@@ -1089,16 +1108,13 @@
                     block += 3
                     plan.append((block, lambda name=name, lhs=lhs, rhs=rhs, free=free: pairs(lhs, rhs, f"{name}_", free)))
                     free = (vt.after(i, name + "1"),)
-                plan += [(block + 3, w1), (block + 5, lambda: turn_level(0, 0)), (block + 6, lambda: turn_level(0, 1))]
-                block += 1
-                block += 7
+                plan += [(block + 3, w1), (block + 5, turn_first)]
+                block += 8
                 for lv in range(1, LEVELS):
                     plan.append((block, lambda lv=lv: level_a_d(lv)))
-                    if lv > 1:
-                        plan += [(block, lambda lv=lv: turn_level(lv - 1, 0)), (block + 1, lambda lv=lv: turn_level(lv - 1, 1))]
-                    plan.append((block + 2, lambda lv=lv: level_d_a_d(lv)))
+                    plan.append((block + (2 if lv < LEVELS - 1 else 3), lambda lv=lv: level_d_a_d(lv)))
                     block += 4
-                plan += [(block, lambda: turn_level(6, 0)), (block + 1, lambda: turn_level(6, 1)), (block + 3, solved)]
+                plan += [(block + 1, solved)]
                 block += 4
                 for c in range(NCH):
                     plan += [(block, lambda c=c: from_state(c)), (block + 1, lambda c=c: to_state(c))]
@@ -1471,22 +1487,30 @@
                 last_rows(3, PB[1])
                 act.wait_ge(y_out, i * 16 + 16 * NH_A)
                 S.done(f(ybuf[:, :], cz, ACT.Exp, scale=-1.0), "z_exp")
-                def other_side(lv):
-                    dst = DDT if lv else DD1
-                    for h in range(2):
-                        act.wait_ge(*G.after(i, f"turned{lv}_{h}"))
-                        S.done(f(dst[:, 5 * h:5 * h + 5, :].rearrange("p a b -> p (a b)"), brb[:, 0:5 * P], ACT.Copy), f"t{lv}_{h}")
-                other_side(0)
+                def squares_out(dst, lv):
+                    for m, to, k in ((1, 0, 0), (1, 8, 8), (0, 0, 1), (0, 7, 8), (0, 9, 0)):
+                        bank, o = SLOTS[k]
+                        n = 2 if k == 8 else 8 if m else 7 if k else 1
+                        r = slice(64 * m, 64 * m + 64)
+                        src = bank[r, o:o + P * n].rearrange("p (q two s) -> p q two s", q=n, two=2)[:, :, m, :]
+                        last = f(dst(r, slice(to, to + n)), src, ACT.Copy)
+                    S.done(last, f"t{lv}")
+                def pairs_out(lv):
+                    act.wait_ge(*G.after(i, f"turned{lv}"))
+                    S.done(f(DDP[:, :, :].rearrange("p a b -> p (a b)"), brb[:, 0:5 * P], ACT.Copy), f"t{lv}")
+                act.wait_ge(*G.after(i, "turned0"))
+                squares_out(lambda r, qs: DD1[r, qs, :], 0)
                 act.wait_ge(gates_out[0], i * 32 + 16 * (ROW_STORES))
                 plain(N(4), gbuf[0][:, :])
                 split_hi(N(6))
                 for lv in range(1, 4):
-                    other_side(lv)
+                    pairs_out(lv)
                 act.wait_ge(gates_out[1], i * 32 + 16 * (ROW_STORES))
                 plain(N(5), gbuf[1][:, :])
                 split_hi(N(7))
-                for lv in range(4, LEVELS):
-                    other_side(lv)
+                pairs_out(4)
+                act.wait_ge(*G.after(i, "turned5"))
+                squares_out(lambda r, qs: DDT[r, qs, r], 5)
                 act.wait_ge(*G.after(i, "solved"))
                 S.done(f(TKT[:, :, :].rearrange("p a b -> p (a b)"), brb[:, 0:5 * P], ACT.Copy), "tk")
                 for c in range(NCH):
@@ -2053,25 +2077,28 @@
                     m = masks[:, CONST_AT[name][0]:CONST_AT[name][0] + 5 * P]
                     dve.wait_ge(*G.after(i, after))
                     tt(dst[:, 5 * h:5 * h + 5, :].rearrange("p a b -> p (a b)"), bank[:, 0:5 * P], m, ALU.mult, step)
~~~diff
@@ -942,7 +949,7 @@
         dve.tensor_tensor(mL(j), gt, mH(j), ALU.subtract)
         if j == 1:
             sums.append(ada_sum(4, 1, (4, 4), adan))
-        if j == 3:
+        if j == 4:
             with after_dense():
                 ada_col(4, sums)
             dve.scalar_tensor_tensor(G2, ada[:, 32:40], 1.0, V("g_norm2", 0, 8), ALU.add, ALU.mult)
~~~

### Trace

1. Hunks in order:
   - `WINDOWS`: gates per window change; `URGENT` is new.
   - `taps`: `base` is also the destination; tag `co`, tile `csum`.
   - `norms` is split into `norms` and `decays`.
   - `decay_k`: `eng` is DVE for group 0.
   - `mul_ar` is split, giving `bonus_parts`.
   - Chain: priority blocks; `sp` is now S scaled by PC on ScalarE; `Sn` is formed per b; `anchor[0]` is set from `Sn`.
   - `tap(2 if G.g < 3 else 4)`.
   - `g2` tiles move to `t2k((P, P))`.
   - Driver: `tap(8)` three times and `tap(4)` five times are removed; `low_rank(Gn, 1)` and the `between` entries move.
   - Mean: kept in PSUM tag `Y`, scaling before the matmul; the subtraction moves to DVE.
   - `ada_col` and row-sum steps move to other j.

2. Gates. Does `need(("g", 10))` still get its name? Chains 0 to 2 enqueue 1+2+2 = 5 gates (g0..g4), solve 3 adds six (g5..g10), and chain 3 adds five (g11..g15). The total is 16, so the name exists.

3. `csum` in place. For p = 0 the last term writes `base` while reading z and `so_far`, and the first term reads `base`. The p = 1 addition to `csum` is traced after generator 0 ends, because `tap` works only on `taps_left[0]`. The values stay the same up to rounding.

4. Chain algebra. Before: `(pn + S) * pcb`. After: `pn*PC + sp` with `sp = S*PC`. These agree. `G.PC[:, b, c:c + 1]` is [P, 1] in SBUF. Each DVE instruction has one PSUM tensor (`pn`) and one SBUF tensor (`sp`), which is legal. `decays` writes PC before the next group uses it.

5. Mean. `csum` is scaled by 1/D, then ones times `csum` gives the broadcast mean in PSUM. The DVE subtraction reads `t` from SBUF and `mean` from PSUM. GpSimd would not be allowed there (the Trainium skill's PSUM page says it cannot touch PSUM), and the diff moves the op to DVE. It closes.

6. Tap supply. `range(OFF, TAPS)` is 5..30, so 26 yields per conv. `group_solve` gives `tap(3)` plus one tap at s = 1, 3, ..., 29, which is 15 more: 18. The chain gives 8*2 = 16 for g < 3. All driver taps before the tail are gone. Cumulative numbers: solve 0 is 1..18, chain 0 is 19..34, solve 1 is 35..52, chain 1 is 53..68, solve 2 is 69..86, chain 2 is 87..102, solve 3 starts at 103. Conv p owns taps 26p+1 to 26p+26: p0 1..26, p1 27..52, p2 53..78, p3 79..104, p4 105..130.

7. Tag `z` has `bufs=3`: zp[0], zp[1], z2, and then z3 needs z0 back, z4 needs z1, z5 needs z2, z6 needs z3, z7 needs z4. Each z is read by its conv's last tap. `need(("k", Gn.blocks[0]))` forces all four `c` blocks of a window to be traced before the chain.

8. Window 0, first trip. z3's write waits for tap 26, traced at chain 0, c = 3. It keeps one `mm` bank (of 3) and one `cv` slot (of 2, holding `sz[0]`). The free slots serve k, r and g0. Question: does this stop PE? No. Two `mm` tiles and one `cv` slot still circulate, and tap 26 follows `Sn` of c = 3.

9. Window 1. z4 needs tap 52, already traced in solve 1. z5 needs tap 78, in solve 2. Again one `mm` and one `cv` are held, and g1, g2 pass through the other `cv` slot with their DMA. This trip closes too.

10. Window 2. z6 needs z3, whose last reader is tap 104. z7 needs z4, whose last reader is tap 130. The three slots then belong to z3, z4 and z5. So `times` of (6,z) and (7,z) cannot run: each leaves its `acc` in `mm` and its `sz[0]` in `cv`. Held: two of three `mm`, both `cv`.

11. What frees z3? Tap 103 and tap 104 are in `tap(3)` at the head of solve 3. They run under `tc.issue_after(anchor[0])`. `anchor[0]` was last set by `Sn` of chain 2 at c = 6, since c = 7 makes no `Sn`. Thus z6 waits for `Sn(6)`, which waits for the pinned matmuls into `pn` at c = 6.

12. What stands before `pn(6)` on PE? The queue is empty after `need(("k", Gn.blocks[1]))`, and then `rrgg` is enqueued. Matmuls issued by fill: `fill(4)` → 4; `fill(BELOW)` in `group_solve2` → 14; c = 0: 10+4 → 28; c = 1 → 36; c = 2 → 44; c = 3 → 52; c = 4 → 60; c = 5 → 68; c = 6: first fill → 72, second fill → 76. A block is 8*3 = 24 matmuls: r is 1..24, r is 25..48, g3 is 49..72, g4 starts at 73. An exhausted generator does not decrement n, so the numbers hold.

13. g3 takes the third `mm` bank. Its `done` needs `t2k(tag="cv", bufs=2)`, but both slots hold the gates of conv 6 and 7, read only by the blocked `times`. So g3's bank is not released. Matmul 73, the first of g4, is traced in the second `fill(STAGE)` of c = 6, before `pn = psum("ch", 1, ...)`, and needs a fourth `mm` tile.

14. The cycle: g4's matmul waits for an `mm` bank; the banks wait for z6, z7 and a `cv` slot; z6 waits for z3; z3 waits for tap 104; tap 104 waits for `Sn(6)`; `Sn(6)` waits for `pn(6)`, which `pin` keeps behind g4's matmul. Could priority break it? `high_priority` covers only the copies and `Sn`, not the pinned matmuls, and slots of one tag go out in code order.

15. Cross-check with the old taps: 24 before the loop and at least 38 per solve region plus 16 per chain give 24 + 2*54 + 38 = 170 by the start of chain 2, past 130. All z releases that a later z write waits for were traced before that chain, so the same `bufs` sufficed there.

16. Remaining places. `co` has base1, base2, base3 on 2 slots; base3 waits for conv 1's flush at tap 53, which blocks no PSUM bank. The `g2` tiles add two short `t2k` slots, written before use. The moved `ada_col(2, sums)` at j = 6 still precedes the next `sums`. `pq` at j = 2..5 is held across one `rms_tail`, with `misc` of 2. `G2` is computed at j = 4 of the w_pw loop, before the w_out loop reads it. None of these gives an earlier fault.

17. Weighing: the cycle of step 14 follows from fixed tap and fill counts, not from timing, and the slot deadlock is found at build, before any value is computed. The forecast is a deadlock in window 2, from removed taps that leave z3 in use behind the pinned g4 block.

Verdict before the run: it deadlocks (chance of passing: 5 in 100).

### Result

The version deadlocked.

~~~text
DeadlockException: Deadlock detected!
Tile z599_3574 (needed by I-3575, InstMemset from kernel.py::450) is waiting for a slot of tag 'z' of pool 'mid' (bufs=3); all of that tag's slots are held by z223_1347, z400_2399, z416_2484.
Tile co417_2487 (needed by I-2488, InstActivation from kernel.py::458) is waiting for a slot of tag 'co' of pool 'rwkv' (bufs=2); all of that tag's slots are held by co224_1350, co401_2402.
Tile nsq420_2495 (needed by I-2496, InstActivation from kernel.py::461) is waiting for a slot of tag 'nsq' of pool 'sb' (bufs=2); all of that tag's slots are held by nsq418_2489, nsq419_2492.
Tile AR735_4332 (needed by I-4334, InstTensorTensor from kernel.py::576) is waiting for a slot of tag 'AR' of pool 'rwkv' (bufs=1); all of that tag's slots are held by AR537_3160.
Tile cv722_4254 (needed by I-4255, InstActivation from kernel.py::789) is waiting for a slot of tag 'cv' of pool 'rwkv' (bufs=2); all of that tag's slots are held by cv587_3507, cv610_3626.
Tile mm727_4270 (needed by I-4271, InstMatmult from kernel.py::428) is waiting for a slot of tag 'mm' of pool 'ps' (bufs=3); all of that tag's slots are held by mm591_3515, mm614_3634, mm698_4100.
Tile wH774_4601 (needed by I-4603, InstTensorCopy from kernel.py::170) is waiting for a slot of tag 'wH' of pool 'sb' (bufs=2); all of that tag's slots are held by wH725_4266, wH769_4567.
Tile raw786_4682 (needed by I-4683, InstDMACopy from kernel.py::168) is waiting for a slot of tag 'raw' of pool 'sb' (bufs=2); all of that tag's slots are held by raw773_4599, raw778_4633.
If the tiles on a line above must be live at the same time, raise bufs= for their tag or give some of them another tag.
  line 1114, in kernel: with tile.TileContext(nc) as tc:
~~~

Work task » All lines carrying the word "waits" must be copied from the data above.

Response to the exercise »
8. Window 0, first trip. z3's write waits for tap 26, traced at chain 0, c = 3. It keeps one `mm` bank (of 3) and one `cv` slot (of 2, holding `sz[0]`). The free slots serve k, r and g0. Question: does this stop PE? No. Two `mm` tiles and one `cv` slot still circulate, and tap 26 follows `Sn` of c = 3.
11. What frees z3? Tap 103 and tap 104 are in `tap(3)` at the head of solve 3. They run under `tc.issue_after(anchor[0])`. `anchor[0]` was last set by `Sn` of chain 2 at c = 6, since c = 7 makes no `Sn`. Thus z6 waits for `Sn(6)`, which waits for the pinned matmuls into `pn` at c = 6.
14. The cycle: g4's matmul waits for an `mm` bank; the banks wait for z6, z7 and a `cv` slot; z6 waits for z3; z3 waits for tap 104; tap 104 waits for `Sn(6)`; `Sn(6)` waits for `pn(6)`, which `pin` keeps behind g4's matmul. Could priority break it? `high_priority` covers only the copies and `Sn`, not the pinned matmuls, and slots of one tag go out in code order.
15. Cross-check with the old taps: 24 before the loop and at least 38 per solve region plus 16 per chain give 24 + 2*54 + 38 = 170 by the start of chain 2, past 130. All z releases that a later z write waits for were traced before that chain, so the same `bufs` sufficed there.
16. Remaining places. `co` has base1, base2, base3 on 2 slots; base3 waits for conv 1's flush at tap 53, which blocks no PSUM bank. The `g2` tiles add two short `t2k` slots, written before use. The moved `ada_col(2, sums)` at j = 6 still precedes the next `sums`. `pq` at j = 2..5 is held across one `rms_tail`, with `misc` of 2. `G2` is computed at j = 4 of the w_pw loop, before the w_out loop reads it. None of these gives an earlier fault.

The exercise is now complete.